# WORK REQUEST
Take the entries below and print only the lines from the one with "- ACT's read" through the one with "- All the new", exactly as they stand, both ends included.

═══ TASK INPUT

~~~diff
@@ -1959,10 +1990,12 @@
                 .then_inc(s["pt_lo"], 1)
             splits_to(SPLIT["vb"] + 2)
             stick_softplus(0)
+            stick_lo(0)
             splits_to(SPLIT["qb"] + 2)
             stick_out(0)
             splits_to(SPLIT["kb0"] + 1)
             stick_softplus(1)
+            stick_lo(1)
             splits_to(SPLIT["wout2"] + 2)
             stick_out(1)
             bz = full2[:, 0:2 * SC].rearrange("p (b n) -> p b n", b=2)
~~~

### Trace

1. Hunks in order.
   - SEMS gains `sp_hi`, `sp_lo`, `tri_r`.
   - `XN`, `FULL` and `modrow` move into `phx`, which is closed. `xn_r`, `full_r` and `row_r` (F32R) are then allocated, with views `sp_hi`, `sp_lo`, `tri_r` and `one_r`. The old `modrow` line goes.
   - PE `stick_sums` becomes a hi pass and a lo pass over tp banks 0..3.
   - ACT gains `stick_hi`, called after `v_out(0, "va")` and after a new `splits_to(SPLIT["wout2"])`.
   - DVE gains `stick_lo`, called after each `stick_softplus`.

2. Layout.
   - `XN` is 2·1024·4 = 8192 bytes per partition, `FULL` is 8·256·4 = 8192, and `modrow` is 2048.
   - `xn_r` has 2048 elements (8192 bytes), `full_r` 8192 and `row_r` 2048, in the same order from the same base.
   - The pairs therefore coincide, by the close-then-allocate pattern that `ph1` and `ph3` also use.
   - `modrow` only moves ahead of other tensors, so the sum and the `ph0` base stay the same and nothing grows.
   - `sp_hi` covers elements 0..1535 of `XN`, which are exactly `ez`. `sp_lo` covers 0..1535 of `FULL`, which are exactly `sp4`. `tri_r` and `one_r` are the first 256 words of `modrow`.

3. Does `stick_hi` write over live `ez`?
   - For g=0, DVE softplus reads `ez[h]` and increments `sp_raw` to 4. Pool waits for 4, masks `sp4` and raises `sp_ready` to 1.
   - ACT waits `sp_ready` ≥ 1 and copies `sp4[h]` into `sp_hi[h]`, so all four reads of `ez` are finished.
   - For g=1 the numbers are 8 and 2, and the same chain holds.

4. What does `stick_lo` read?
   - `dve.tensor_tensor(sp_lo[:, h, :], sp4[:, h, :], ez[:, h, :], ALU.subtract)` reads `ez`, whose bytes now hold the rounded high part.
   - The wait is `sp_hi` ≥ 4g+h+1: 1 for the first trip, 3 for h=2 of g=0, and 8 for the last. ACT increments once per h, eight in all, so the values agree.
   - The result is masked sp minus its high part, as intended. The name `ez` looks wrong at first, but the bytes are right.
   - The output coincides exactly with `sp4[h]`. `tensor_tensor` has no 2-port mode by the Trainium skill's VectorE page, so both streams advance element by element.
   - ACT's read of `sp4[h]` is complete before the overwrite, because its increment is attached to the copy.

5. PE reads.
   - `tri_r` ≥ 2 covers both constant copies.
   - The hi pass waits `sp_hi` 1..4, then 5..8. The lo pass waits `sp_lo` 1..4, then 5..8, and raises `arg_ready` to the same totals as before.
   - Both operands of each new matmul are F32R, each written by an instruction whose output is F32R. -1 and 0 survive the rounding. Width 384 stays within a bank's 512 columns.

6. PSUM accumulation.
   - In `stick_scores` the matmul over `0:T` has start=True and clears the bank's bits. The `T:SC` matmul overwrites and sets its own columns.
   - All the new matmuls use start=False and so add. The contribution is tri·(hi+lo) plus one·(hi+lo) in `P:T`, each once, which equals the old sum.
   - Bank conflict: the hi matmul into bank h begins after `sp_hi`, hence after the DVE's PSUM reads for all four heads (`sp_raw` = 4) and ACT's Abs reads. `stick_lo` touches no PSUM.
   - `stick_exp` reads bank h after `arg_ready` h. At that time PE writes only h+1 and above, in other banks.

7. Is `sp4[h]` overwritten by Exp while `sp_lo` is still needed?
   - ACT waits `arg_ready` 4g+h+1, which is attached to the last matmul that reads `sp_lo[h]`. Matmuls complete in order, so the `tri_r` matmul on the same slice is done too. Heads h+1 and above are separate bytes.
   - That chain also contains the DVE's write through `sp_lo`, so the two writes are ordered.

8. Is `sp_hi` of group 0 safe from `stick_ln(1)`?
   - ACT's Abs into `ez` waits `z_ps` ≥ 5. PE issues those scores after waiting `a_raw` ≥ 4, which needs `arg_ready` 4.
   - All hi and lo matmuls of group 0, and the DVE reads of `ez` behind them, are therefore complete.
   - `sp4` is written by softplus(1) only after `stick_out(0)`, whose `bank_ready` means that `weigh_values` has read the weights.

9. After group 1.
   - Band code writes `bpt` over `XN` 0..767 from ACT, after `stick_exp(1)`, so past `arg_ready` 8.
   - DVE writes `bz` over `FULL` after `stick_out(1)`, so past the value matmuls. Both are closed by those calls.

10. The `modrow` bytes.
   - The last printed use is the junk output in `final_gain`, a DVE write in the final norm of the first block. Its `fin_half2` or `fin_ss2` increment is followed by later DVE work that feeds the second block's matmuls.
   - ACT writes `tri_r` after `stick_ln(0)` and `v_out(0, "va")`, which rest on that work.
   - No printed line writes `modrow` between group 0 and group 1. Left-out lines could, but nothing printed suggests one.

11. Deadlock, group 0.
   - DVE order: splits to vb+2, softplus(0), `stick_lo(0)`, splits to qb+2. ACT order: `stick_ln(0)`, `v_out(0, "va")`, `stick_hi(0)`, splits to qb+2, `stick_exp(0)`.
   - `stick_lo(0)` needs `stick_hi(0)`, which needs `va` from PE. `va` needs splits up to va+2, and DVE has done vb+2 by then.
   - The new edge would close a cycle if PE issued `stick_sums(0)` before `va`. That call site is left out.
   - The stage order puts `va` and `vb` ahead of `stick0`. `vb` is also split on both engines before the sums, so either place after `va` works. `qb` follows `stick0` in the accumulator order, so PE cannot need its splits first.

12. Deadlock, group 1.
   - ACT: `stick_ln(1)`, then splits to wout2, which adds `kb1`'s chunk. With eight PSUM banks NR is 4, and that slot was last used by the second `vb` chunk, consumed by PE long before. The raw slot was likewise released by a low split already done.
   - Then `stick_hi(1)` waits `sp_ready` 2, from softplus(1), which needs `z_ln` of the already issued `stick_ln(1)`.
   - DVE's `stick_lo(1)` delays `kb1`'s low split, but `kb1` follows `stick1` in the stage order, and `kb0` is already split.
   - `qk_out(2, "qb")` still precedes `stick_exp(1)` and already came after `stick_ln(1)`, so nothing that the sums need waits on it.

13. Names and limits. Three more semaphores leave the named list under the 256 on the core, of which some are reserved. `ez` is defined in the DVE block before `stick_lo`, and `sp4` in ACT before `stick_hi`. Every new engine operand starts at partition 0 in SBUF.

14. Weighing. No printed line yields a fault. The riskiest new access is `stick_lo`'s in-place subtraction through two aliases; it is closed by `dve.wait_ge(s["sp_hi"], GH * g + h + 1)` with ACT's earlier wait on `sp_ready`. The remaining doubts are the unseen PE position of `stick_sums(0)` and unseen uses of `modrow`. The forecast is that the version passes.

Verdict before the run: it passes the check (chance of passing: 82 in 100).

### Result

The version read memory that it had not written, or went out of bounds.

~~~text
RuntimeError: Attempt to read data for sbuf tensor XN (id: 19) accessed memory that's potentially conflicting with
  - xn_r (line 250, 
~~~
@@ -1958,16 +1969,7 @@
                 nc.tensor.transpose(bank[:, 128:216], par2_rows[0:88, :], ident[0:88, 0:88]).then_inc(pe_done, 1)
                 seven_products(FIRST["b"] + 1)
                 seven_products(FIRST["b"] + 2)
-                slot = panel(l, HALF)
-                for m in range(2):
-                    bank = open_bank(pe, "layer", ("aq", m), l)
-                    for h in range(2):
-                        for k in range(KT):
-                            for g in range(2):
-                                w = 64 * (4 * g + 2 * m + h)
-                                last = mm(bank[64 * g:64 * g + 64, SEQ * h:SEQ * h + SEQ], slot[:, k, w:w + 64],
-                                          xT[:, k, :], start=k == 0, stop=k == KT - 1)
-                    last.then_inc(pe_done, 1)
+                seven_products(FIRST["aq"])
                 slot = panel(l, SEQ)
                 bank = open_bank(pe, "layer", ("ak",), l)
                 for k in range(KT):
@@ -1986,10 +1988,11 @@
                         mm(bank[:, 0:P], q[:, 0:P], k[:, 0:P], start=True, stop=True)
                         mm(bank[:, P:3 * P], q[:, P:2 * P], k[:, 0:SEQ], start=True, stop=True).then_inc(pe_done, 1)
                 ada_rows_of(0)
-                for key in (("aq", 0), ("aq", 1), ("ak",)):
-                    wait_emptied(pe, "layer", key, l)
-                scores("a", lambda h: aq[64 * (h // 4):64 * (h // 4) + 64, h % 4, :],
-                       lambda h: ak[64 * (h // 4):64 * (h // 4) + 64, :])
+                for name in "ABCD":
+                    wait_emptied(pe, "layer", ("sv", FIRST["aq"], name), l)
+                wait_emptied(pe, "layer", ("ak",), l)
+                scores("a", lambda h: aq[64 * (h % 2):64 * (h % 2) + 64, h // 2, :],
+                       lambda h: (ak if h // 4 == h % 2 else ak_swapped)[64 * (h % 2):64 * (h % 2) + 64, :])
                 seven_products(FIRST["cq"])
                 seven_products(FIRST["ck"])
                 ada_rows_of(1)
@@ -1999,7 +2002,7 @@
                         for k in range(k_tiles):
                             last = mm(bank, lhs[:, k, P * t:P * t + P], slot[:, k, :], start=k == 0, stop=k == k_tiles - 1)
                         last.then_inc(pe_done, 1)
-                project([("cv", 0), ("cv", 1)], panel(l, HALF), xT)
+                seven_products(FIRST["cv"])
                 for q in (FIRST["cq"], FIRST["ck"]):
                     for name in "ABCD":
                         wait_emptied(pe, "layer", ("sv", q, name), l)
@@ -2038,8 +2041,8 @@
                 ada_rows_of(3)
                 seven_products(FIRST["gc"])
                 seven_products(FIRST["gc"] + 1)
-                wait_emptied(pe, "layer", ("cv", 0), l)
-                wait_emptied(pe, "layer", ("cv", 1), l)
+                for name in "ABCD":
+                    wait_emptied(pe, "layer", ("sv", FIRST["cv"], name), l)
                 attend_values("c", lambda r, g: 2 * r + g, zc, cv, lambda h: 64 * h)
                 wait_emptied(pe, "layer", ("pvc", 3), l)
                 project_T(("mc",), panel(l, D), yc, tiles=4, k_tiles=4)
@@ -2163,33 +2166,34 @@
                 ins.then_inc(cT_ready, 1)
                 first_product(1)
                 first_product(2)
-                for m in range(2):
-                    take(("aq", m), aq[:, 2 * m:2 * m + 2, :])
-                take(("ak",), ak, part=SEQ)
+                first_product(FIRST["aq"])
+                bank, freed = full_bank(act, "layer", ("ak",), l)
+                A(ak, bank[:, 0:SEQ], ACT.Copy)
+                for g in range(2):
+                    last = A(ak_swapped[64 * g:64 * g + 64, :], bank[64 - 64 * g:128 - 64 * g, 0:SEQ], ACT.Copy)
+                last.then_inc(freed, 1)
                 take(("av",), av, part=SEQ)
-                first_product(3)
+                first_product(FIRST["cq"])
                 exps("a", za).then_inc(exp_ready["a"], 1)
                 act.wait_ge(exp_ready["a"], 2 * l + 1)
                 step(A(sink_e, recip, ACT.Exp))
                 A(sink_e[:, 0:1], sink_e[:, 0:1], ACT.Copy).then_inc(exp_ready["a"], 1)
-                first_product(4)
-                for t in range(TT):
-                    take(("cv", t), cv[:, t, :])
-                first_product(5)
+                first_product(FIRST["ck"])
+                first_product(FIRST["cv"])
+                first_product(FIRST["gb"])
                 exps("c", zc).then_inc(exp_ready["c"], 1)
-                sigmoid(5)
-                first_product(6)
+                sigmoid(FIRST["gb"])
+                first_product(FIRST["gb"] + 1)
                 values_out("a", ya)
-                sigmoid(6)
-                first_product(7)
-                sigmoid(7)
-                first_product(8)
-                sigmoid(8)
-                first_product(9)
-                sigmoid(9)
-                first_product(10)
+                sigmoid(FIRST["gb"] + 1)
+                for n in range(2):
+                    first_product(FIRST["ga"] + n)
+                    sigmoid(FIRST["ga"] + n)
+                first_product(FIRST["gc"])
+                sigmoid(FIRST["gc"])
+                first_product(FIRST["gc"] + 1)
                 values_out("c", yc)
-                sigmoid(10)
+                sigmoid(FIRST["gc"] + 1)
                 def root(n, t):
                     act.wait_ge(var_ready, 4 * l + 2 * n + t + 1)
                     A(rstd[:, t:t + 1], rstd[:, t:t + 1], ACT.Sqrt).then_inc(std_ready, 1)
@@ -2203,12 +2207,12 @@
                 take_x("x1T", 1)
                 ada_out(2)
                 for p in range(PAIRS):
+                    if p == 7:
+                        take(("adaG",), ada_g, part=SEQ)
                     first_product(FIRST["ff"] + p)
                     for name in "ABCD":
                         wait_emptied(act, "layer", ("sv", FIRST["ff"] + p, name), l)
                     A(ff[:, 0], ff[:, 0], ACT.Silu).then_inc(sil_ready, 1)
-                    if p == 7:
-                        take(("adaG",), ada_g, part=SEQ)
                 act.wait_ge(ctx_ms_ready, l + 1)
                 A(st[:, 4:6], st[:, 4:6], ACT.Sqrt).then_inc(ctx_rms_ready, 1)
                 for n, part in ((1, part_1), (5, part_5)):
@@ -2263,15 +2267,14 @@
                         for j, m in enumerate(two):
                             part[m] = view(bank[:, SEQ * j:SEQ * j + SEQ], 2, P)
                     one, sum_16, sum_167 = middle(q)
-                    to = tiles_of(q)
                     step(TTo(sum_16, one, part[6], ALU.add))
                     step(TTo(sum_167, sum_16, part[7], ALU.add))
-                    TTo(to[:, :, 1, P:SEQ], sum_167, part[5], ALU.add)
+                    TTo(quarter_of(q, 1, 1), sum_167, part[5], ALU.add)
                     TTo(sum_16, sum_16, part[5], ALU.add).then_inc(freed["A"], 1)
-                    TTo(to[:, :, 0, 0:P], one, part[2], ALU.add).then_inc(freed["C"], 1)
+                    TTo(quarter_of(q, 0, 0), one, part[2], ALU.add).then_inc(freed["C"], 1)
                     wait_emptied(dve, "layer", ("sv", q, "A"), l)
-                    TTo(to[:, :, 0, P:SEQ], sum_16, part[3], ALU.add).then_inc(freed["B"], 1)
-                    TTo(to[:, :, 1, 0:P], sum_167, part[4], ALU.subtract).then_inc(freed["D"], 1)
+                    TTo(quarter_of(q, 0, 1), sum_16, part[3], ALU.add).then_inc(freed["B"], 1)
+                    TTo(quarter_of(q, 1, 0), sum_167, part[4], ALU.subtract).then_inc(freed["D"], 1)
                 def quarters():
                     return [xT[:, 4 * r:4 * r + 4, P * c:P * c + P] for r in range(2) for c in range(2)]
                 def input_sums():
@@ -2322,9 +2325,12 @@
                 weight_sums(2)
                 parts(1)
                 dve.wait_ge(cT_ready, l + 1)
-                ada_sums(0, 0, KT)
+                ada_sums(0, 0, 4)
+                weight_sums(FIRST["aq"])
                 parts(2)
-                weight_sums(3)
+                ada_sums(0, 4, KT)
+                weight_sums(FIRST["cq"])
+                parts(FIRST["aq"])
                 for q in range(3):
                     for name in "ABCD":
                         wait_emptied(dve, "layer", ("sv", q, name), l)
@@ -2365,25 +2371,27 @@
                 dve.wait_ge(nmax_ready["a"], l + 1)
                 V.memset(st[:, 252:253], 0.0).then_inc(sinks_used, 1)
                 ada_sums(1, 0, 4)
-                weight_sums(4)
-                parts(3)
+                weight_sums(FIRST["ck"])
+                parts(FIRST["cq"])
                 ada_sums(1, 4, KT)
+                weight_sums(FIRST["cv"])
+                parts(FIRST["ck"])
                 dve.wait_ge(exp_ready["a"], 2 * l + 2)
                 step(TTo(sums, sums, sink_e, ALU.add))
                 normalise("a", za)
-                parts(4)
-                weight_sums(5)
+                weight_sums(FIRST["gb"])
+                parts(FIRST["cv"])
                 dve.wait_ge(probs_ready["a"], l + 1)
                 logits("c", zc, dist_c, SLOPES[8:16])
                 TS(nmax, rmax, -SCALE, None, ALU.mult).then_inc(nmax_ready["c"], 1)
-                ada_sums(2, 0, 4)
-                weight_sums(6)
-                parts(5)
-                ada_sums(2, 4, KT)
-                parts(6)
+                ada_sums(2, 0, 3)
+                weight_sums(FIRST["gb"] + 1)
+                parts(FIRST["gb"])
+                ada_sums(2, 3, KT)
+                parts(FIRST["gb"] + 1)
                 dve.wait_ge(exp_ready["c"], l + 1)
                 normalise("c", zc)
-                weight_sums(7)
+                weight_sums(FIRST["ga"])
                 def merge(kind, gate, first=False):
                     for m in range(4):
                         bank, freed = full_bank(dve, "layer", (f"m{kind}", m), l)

══════

# ANSWER AREA
   - ACT's read of `sp4[h]` is complete before the overwrite, because its increment is attached to the copy.

5. PE reads.
   - `tri_r` ≥ 2 covers both constant copies.
   - The hi pass waits `sp_hi` 1..4, then 5..8. The lo pass waits `sp_lo` 1..4, then 5..8, and raises `arg_ready` to the same totals as before.
   - Both operands of each new matmul are F32R, each written by an instruction whose output is F32R. -1 and 0 survive the rounding. Width 384 stays within a bank's 512 columns.

6. PSUM accumulation.
   - In `stick_scores` the matmul over `0:T` has start=True and clears the bank's bits. The `T:SC` matmul overwrites and sets its own columns.
   - All the new matmuls use start=False and so add. The contribution is tri·(hi+lo) plus one·(hi+lo) in `P:T`, each once, which equals the old sum.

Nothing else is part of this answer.